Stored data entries
=== Section Start ===

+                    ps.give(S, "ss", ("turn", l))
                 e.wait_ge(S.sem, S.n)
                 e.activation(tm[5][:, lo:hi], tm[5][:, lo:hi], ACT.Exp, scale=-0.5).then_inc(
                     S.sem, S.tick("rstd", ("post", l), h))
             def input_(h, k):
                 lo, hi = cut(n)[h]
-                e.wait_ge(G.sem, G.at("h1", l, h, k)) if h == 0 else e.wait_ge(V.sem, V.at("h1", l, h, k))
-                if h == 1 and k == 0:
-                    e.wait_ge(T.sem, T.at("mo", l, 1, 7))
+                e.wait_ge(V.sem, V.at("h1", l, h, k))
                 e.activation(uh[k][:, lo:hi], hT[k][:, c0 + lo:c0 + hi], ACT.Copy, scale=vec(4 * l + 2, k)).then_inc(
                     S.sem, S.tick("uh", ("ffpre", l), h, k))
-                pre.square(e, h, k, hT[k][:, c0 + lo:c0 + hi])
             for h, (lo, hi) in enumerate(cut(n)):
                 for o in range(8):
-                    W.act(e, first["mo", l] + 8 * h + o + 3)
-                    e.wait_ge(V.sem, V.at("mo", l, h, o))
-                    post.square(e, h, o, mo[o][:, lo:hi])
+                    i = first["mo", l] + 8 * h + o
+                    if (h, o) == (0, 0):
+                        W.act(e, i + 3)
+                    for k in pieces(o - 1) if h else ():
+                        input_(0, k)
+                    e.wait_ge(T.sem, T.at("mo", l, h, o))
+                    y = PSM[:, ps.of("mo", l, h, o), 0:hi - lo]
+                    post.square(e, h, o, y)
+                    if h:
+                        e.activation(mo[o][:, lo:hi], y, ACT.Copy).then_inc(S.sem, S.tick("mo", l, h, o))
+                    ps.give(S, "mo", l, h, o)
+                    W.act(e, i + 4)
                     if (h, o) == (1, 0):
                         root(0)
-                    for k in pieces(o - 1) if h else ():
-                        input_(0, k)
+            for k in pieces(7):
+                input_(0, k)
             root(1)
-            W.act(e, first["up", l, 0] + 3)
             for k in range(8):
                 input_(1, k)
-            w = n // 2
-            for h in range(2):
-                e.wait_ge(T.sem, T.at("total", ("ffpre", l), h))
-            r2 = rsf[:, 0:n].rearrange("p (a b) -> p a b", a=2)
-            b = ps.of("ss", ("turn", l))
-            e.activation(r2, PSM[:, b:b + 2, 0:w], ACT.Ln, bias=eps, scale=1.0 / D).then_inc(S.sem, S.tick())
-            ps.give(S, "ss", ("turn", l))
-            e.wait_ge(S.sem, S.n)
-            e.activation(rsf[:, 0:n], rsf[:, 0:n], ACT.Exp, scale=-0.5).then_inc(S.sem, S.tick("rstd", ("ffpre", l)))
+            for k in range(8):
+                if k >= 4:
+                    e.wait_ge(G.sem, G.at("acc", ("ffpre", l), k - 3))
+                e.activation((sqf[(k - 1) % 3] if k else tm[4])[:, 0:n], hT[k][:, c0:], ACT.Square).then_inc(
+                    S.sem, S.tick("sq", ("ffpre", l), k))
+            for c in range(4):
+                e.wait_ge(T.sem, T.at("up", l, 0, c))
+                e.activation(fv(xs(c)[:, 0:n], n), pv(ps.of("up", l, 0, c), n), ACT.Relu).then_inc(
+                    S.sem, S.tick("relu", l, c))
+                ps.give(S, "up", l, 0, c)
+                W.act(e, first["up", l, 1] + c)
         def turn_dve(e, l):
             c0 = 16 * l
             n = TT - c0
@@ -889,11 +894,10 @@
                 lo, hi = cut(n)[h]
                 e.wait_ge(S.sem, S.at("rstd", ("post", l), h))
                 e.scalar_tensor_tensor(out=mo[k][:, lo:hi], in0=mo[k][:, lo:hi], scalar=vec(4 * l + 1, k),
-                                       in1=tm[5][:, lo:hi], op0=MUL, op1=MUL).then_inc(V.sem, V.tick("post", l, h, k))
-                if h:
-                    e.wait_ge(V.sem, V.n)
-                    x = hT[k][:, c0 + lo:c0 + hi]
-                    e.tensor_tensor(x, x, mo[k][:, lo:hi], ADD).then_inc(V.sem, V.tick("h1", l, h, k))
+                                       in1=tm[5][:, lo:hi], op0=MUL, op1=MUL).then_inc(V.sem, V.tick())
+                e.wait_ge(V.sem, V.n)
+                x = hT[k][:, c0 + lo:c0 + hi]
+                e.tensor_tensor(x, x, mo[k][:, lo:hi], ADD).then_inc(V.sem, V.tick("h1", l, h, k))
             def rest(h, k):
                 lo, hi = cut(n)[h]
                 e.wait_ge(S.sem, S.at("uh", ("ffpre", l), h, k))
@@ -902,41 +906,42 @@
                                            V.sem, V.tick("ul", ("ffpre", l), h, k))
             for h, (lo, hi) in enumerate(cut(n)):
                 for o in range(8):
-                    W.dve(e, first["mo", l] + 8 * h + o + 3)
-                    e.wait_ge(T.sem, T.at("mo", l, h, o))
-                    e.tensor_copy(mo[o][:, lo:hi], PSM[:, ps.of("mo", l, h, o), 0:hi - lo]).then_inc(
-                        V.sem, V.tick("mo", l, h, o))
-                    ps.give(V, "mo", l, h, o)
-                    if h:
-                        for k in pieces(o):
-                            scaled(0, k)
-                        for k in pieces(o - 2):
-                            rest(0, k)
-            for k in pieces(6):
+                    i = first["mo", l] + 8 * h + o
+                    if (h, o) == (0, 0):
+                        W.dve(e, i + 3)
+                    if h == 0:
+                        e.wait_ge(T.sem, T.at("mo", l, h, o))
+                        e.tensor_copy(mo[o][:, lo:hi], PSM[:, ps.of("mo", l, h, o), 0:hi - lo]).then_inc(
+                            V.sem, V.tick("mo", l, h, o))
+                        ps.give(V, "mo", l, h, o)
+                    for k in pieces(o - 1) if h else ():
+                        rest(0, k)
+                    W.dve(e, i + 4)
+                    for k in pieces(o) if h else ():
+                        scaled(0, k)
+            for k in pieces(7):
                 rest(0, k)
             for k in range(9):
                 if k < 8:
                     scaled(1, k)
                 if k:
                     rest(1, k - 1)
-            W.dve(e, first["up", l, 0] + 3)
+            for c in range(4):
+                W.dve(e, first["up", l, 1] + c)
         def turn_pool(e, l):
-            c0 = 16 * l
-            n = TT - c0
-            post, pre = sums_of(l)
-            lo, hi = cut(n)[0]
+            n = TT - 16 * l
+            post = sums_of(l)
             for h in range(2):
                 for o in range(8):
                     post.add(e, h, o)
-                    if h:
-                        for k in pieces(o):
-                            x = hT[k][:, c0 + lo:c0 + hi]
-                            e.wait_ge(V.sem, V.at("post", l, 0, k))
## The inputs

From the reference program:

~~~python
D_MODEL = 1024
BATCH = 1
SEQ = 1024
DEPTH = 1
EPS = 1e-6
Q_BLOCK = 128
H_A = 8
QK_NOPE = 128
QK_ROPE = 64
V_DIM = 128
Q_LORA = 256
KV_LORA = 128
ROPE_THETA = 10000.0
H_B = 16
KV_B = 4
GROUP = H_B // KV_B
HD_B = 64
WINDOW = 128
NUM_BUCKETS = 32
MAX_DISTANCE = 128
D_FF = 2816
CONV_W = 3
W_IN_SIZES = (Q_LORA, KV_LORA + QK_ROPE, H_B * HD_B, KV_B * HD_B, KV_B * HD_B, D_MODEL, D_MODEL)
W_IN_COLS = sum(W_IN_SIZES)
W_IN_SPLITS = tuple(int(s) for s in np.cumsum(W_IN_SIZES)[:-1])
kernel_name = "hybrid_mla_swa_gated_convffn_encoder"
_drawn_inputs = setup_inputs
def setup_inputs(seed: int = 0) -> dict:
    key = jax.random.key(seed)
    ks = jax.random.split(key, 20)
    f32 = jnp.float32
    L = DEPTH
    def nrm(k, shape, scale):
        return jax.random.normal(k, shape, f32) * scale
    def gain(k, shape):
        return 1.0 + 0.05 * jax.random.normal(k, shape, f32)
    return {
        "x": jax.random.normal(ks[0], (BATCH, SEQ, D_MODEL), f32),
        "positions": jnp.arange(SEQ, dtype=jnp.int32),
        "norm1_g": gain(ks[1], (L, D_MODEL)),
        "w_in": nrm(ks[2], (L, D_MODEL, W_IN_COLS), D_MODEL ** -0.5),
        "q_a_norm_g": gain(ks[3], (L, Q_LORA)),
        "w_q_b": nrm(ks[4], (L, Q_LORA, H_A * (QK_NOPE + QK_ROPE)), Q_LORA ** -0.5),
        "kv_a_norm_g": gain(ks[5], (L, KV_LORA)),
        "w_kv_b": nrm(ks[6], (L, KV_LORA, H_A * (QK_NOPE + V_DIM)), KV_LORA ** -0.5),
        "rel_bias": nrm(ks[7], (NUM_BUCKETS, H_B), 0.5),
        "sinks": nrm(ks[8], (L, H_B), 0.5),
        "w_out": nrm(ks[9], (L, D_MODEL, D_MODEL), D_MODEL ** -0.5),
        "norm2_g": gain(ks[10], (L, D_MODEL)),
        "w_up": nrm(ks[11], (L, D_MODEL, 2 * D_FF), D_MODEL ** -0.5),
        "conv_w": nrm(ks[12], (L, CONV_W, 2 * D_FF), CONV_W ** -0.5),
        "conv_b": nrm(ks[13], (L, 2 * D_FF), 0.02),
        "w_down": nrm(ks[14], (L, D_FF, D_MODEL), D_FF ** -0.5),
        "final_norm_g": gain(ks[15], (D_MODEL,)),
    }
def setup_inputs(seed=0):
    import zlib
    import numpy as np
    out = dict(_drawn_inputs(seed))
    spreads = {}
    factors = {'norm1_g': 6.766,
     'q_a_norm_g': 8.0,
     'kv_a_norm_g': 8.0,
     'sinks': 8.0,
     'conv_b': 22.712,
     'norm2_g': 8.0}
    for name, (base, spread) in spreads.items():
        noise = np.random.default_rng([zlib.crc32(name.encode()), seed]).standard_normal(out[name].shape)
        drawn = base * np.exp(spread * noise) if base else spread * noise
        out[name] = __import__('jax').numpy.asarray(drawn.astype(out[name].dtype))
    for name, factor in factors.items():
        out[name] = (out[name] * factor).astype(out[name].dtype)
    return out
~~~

=== Section End ===

_Problem to work on:_
Your task is to restate, word for word, the line with "D_FF, D_MODEL), D_FF" and all lines after it, ending with the last line of the data.

_Exercise result:_
        "w_down": nrm(ks[14], (L, D_FF, D_MODEL), D_FF ** -0.5),
        "final_norm_g": gain(ks[15], (D_MODEL,)),
    }
def setup_inputs(seed=0):
    import zlib
    import numpy as np
    out = dict(_drawn_inputs(seed))
    spreads = {}
    factors = {'norm1_g': 6.766,
     'q_a_norm_g': 8.0,
     'kv_a_norm_g': 8.0,
     'sinks': 8.0,
     'conv_b': 22.712,
     'norm2_g': 8.0}
    for name, (base, spread) in spreads.items():
        noise = np.random.default_rng([zlib.crc32(name.encode()), seed]).standard_normal(out[name].shape)
        drawn = base * np.exp(spread * noise) if base else spread * noise
        out[name] = __import__('jax').numpy.asarray(drawn.astype(out[name].dtype))
    for name, factor in factors.items():
        out[name] = (out[name] * factor).astype(out[name].dtype)
    return out
~~~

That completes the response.